/---

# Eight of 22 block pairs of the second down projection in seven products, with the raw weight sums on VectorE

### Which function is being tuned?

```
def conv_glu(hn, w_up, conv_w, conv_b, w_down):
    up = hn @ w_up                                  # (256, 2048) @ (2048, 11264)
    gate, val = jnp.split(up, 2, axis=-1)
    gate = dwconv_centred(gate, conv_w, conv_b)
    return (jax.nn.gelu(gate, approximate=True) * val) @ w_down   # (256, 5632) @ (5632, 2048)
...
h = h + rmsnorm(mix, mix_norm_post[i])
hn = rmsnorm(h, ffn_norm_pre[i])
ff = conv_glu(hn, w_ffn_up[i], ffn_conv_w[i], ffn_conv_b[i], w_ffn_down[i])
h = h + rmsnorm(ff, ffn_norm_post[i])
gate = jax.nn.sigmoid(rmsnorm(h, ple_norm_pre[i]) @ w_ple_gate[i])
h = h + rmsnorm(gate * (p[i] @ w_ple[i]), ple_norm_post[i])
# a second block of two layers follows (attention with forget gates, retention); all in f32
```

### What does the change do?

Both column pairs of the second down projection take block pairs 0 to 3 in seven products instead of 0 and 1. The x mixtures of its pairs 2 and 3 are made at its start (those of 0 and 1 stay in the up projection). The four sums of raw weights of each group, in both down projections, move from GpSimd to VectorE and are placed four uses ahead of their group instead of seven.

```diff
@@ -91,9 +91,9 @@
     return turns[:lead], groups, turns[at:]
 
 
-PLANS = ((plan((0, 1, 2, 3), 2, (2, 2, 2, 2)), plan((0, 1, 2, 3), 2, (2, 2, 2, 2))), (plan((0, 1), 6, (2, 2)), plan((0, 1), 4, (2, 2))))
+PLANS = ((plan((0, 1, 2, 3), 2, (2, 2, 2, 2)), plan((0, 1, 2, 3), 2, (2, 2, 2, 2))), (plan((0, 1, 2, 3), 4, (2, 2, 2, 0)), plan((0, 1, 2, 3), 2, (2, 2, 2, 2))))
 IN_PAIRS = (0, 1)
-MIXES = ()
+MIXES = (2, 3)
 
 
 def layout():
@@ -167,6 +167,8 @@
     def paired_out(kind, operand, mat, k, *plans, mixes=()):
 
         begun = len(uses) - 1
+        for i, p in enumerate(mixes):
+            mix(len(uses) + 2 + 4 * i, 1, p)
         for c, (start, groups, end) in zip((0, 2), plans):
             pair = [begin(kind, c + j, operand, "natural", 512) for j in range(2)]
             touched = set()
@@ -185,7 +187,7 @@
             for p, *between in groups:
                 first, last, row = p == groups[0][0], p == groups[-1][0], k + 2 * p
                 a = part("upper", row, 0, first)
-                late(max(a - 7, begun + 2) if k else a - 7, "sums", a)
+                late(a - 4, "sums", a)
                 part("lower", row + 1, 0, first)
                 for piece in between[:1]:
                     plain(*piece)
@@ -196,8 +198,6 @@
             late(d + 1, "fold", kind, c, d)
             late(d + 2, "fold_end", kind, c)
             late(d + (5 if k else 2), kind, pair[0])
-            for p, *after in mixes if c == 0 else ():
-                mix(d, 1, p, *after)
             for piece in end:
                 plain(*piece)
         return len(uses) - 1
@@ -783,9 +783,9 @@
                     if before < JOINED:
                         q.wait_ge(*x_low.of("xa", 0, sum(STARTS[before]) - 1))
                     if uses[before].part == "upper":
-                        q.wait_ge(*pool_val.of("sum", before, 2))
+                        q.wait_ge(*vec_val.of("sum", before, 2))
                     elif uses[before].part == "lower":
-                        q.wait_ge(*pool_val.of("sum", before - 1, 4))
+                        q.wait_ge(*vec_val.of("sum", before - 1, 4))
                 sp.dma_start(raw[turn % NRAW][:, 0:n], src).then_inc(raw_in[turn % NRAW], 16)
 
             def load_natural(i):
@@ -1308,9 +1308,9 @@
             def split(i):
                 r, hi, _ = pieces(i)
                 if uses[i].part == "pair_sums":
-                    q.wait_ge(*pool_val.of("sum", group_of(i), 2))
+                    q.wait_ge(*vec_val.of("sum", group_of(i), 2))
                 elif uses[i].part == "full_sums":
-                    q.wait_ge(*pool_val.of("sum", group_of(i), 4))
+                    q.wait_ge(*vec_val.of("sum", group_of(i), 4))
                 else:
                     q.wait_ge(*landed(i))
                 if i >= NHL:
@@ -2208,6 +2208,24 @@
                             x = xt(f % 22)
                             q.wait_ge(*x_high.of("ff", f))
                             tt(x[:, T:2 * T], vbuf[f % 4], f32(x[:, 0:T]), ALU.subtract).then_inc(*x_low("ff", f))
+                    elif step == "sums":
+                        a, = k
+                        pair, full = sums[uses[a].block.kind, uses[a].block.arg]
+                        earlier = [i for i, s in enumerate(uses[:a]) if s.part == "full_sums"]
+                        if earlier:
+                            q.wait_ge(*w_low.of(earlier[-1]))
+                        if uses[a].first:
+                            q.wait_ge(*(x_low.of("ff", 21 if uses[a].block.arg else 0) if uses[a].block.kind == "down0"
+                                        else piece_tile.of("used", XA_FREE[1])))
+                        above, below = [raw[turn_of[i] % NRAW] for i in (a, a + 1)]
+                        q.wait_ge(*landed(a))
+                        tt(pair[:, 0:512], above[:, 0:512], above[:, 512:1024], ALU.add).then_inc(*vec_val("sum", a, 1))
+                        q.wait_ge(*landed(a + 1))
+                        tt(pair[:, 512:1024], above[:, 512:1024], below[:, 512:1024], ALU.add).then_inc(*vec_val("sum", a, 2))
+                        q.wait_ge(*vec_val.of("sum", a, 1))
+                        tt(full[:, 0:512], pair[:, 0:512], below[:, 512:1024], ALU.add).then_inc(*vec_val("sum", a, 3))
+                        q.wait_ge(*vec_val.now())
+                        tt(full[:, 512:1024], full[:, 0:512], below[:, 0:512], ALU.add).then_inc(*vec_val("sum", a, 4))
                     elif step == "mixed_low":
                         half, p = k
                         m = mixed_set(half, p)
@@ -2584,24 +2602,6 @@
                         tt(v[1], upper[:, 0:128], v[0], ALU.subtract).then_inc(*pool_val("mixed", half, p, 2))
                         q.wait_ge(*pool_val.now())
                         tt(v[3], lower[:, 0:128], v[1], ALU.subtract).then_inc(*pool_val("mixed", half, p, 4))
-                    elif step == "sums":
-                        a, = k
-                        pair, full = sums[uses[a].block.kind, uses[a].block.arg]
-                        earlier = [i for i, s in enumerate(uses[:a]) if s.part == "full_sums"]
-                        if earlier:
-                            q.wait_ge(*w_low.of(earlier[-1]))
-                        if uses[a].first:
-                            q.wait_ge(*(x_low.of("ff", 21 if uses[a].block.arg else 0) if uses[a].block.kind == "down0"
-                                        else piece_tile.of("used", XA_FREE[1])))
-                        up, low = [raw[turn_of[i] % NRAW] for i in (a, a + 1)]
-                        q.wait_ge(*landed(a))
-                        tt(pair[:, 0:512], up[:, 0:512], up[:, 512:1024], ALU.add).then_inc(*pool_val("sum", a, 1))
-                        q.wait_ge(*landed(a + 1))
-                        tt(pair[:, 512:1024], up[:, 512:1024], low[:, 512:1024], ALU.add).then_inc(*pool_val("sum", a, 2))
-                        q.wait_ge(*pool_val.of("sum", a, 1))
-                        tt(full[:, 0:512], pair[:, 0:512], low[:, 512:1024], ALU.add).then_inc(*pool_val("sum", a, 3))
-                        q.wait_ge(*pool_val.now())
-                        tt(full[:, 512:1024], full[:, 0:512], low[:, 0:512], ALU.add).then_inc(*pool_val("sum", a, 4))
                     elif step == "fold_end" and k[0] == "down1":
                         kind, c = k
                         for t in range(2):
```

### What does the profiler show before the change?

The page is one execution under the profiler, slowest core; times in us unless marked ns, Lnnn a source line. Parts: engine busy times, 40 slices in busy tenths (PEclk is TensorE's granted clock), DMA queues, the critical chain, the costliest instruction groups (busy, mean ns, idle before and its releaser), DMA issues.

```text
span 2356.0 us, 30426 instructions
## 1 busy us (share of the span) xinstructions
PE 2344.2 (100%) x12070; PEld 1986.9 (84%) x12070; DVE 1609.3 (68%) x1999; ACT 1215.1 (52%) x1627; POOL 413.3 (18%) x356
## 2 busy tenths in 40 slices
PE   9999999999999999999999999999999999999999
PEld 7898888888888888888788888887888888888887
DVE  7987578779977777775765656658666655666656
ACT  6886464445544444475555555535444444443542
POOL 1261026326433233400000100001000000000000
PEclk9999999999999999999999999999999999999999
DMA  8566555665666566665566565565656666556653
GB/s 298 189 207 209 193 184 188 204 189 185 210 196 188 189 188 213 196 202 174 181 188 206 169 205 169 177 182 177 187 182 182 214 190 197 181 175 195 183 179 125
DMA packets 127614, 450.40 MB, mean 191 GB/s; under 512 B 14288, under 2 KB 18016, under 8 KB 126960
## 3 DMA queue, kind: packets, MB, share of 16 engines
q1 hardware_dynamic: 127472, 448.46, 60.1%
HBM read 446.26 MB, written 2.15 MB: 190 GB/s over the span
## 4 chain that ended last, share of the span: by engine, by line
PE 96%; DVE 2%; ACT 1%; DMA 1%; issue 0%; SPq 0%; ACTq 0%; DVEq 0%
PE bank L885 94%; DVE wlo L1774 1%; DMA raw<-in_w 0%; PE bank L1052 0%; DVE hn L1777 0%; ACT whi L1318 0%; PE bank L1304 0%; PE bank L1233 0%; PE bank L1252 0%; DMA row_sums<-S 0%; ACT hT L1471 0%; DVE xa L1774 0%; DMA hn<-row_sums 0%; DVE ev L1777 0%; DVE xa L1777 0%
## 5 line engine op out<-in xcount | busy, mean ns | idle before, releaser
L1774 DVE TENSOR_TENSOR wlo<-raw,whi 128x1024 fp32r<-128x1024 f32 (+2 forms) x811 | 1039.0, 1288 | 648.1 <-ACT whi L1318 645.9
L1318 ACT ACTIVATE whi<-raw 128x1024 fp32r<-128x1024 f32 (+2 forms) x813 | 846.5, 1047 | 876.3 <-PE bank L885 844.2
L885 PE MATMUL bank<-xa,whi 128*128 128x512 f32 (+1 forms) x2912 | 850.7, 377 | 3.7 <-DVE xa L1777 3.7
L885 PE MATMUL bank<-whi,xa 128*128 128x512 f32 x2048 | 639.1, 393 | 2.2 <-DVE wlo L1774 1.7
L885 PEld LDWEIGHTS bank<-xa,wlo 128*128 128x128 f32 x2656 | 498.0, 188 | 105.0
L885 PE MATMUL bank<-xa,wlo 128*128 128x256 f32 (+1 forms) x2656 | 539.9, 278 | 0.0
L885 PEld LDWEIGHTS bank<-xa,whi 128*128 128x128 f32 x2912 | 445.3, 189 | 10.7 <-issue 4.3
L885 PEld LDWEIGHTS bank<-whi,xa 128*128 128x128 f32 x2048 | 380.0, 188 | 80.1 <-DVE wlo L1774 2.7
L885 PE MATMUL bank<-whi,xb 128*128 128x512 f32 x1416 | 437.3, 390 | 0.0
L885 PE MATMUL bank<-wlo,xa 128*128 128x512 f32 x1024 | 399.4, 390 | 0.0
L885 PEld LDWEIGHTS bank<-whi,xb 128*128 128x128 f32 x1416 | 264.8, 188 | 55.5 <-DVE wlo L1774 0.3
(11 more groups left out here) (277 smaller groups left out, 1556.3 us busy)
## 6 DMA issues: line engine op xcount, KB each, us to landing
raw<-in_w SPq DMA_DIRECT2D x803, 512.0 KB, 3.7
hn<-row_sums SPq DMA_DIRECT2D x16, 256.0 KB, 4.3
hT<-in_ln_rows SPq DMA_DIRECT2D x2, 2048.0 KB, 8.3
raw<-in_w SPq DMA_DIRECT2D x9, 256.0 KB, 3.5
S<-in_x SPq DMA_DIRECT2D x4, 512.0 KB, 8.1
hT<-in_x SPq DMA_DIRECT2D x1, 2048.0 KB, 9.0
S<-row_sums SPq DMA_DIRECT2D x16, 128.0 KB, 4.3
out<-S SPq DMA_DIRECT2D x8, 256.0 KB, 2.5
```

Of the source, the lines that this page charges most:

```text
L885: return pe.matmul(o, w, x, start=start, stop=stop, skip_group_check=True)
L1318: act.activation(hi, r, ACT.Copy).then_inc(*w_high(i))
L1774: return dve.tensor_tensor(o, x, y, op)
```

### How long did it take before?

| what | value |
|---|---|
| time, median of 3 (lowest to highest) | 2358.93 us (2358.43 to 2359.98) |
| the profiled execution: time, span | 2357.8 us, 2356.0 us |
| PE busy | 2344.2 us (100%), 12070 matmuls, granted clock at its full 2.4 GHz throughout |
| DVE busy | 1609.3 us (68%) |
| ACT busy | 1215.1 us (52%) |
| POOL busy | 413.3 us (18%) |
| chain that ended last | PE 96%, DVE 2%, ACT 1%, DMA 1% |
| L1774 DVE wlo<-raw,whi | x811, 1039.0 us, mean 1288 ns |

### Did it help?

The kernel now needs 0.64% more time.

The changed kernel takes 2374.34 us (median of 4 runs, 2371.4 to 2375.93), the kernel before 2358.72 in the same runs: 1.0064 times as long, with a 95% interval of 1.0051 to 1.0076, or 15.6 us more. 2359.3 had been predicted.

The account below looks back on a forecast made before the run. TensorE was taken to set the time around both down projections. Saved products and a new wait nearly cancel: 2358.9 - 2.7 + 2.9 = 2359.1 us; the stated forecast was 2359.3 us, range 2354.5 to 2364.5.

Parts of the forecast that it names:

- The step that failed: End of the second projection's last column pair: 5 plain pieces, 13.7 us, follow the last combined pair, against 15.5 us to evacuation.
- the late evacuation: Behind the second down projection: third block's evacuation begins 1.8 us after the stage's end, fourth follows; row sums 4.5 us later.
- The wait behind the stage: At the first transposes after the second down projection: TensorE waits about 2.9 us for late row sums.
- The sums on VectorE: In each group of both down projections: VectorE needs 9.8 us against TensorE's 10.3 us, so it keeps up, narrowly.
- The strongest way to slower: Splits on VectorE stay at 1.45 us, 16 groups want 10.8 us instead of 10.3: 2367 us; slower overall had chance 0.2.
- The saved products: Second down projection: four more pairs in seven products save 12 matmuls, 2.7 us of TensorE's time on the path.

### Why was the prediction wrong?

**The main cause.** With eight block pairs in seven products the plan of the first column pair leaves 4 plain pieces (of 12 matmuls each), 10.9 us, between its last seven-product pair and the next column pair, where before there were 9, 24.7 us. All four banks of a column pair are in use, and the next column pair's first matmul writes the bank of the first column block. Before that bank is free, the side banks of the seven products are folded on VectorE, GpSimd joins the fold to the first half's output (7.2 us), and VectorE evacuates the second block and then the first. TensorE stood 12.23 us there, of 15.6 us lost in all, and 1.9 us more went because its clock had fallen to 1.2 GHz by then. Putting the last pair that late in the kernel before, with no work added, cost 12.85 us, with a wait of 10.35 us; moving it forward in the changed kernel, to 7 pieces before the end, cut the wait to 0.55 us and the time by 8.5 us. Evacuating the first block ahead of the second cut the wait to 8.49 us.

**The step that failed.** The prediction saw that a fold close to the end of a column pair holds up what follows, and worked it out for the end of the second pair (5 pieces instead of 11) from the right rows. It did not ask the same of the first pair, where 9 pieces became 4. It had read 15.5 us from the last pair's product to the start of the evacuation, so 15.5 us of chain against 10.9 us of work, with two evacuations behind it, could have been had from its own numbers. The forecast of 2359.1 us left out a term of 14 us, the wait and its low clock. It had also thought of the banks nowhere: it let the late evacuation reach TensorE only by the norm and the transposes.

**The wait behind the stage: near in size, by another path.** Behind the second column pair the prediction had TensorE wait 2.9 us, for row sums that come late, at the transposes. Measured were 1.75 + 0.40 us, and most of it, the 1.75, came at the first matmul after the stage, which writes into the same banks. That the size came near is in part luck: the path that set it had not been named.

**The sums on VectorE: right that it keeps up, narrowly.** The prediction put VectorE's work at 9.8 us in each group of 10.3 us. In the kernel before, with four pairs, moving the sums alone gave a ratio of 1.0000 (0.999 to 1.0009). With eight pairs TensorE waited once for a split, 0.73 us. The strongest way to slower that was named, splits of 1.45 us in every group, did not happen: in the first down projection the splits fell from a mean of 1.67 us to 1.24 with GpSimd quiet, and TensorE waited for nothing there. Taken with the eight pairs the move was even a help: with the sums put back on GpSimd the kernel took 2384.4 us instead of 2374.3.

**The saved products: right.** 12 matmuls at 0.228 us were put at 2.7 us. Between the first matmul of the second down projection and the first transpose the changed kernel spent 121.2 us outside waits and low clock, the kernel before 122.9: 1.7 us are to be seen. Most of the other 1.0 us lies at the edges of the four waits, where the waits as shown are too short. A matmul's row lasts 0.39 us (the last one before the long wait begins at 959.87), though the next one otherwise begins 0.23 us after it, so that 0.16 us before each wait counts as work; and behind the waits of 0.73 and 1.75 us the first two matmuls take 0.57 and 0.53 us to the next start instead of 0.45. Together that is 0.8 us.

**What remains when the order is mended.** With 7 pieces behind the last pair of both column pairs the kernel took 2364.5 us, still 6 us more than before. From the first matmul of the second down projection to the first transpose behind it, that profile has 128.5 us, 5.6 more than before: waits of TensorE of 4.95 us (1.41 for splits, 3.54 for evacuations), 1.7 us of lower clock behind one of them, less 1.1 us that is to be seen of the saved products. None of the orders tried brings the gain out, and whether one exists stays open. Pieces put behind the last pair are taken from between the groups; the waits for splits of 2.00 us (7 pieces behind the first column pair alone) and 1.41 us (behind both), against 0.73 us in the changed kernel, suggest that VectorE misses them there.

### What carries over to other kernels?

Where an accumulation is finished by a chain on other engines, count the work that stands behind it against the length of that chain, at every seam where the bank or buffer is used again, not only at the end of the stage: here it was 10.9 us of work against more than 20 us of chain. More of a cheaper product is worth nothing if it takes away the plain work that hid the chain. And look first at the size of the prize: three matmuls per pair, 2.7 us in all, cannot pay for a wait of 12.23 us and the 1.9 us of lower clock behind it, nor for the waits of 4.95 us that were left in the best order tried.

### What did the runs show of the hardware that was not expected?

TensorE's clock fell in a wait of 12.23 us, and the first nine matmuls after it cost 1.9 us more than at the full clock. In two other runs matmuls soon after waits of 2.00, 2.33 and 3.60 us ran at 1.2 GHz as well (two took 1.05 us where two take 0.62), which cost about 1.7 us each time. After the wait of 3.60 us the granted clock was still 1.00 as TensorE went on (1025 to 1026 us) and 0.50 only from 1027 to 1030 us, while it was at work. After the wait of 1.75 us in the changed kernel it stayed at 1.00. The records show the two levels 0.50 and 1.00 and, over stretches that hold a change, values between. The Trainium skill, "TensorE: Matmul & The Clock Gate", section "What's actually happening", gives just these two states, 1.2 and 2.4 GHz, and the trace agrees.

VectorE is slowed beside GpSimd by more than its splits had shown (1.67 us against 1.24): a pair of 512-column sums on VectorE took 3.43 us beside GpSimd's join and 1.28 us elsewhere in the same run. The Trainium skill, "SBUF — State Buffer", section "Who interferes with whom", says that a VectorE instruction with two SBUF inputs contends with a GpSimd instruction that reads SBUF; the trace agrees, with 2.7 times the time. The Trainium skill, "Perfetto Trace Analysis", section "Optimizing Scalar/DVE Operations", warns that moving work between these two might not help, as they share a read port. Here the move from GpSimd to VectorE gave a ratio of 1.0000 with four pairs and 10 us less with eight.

\---

Count how many lines in the records hold the string "elif"; reply with the number alone.

-- RESPONSE TO THIS TASK --
6